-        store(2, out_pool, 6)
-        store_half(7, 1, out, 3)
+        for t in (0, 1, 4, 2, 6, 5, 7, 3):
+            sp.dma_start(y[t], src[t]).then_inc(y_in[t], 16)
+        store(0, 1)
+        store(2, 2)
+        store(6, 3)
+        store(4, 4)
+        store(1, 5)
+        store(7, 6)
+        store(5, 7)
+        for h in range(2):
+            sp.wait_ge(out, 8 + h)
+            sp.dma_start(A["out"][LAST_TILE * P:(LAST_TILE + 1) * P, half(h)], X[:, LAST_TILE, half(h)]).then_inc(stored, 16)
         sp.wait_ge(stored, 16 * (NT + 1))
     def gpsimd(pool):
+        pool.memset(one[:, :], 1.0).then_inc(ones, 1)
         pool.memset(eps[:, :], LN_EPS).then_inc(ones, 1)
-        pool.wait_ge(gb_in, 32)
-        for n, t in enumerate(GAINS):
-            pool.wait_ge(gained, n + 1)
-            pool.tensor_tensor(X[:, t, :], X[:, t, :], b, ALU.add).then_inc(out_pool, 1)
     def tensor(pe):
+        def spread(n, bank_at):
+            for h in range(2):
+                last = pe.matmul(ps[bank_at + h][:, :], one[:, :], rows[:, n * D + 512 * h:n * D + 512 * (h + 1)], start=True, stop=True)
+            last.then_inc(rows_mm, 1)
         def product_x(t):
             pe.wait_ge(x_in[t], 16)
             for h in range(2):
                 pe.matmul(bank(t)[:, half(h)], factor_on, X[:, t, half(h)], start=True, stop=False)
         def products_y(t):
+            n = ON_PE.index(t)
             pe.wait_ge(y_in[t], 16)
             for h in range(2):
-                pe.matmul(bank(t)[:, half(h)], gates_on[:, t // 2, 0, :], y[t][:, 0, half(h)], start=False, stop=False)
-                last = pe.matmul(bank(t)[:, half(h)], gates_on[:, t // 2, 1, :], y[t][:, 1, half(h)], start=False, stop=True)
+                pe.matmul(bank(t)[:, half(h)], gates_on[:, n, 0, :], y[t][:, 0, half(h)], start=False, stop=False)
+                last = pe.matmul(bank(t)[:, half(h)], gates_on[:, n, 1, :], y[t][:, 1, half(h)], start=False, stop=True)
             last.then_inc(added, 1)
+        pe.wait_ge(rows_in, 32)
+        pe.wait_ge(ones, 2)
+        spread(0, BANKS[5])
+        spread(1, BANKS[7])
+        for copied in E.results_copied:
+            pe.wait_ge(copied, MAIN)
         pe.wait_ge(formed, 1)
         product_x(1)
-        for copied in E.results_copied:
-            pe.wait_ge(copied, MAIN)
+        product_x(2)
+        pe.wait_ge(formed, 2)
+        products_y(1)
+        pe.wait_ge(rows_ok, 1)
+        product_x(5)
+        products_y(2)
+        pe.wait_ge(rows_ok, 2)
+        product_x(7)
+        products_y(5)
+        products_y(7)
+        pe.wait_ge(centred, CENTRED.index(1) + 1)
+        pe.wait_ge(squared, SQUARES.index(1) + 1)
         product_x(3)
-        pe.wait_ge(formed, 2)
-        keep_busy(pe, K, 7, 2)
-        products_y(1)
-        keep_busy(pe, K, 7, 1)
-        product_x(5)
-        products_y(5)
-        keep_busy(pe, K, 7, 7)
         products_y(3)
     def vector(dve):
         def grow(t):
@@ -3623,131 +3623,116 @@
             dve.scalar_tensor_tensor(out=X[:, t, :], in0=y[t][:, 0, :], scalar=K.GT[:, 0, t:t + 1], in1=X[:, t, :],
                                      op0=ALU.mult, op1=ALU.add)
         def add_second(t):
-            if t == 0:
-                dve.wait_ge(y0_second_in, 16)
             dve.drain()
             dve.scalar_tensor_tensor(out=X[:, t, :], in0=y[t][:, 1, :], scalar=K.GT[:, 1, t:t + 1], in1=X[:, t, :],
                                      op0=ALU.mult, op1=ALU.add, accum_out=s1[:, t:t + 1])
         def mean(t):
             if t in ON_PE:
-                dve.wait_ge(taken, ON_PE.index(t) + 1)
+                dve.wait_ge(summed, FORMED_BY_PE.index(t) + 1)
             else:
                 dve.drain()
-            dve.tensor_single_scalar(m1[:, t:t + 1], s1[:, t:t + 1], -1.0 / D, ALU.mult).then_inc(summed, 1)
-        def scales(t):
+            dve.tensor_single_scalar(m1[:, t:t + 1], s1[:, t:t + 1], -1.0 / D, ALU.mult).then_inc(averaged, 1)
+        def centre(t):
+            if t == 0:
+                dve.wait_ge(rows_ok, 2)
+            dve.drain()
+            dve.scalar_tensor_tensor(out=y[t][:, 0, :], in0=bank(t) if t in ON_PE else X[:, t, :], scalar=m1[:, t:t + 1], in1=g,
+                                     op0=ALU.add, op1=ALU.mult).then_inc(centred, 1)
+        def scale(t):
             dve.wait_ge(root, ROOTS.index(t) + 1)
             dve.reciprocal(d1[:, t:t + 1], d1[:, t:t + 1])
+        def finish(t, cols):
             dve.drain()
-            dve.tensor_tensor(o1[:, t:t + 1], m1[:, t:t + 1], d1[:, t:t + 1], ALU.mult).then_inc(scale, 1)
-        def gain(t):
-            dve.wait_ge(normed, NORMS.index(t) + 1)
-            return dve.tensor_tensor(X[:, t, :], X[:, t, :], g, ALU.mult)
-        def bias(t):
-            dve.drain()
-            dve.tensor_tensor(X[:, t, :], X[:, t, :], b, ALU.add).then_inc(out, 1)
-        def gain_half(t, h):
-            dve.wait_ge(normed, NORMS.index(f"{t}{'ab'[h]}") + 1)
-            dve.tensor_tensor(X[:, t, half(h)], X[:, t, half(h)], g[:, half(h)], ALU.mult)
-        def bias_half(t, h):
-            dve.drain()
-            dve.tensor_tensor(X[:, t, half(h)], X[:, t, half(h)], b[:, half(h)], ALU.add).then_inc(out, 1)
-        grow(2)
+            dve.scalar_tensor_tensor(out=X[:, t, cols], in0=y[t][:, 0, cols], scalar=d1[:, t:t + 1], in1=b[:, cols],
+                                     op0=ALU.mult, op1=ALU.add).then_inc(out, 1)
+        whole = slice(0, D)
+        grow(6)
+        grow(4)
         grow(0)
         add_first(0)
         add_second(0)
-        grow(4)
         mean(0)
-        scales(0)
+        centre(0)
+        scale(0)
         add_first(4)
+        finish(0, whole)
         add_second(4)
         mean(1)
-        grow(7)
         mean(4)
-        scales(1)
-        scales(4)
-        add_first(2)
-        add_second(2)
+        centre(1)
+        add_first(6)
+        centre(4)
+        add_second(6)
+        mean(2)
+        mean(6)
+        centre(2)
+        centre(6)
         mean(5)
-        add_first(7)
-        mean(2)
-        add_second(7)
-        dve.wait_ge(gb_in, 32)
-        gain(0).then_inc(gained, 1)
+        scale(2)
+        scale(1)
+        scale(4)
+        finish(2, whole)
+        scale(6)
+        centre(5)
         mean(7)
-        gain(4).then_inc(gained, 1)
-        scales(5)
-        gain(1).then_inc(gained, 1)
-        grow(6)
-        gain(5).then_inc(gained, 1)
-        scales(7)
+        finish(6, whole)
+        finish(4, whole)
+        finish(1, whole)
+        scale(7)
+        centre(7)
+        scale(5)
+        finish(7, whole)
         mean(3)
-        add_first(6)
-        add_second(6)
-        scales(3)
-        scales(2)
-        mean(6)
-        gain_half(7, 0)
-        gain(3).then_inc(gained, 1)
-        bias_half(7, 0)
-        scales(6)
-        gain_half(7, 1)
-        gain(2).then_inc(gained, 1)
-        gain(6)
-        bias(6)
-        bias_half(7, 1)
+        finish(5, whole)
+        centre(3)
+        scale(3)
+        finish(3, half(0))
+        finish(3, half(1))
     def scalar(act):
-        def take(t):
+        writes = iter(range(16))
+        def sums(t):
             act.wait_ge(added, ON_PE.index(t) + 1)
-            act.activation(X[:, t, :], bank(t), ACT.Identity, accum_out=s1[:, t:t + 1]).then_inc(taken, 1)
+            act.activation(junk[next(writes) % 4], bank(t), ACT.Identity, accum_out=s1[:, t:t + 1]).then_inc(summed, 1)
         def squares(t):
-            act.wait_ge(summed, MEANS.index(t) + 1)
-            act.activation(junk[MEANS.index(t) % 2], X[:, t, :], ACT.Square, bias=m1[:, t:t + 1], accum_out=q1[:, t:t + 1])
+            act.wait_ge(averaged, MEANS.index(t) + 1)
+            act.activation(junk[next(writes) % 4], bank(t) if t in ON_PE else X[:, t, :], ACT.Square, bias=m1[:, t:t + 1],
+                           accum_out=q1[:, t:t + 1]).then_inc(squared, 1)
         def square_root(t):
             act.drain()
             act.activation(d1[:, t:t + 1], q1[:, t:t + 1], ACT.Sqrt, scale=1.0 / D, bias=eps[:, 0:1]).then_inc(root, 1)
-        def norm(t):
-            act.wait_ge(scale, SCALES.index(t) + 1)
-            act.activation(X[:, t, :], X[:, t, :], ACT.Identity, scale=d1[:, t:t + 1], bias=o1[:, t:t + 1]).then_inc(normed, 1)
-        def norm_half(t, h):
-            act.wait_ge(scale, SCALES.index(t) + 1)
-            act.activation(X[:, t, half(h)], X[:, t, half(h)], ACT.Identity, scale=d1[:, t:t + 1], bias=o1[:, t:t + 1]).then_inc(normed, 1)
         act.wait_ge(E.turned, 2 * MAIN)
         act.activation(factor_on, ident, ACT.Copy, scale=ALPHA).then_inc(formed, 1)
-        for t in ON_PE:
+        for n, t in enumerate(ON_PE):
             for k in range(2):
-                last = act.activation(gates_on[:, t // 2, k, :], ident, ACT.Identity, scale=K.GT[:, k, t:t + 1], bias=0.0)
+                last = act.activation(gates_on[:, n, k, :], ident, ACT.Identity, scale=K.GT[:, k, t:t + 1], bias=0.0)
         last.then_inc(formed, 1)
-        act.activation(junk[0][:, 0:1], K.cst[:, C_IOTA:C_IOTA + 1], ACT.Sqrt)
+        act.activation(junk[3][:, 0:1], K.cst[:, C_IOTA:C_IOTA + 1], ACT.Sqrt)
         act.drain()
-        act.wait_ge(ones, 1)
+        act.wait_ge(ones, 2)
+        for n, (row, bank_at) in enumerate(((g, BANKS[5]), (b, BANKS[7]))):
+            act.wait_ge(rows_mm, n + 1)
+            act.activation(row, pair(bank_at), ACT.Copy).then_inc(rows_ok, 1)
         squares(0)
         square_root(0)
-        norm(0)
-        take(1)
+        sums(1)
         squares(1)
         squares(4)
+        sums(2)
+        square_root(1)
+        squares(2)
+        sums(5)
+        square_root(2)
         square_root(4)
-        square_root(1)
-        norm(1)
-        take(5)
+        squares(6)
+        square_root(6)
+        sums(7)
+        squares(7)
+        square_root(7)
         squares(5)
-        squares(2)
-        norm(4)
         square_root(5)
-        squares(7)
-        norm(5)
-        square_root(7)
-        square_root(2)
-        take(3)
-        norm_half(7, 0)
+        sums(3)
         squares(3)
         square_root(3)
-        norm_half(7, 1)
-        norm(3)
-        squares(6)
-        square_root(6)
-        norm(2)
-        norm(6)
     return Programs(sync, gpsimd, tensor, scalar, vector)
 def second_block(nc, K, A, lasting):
* * * * *
**TASK**
Emit an exact copy of the lines spanning the start of the records to the line containing "product_x(1)", inclusive, and no other output.

**SOLUTION**
-        store(2, out_pool, 6)
-        store_half(7, 1, out, 3)
+        for t in (0, 1, 4, 2, 6, 5, 7, 3):
+            sp.dma_start(y[t], src[t]).then_inc(y_in[t], 16)
+        store(0, 1)
+        store(2, 2)
+        store(6, 3)
+        store(4, 4)
+        store(1, 5)
+        store(7, 6)
+        store(5, 7)
+        for h in range(2):
+            sp.wait_ge(out, 8 + h)
+            sp.dma_start(A["out"][LAST_TILE * P:(LAST_TILE + 1) * P, half(h)], X[:, LAST_TILE, half(h)]).then_inc(stored, 16)
         sp.wait_ge(stored, 16 * (NT + 1))
     def gpsimd(pool):
+        pool.memset(one[:, :], 1.0).then_inc(ones, 1)
         pool.memset(eps[:, :], LN_EPS).then_inc(ones, 1)
-        pool.wait_ge(gb_in, 32)
-        for n, t in enumerate(GAINS):
-            pool.wait_ge(gained, n + 1)
-            pool.tensor_tensor(X[:, t, :], X[:, t, :], b, ALU.add).then_inc(out_pool, 1)
     def tensor(pe):
+        def spread(n, bank_at):
+            for h in range(2):
+                last = pe.matmul(ps[bank_at + h][:, :], one[:, :], rows[:, n * D + 512 * h:n * D + 512 * (h + 1)], start=True, stop=True)
+            last.then_inc(rows_mm, 1)
         def product_x(t):
             pe.wait_ge(x_in[t], 16)
             for h in range(2):
                 pe.matmul(bank(t)[:, half(h)], factor_on, X[:, t, half(h)], start=True, stop=False)
         def products_y(t):
+            n = ON_PE.index(t)
             pe.wait_ge(y_in[t], 16)
             for h in range(2):
-                pe.matmul(bank(t)[:, half(h)], gates_on[:, t // 2, 0, :], y[t][:, 0, half(h)], start=False, stop=False)
-                last = pe.matmul(bank(t)[:, half(h)], gates_on[:, t // 2, 1, :], y[t][:, 1, half(h)], start=False, stop=True)
+                pe.matmul(bank(t)[:, half(h)], gates_on[:, n, 0, :], y[t][:, 0, half(h)], start=False, stop=False)
+                last = pe.matmul(bank(t)[:, half(h)], gates_on[:, n, 1, :], y[t][:, 1, half(h)], start=False, stop=True)
             last.then_inc(added, 1)
+        pe.wait_ge(rows_in, 32)
+        pe.wait_ge(ones, 2)
+        spread(0, BANKS[5])
+        spread(1, BANKS[7])
+        for copied in E.results_copied:
+            pe.wait_ge(copied, MAIN)
         pe.wait_ge(formed, 1)
         product_x(1)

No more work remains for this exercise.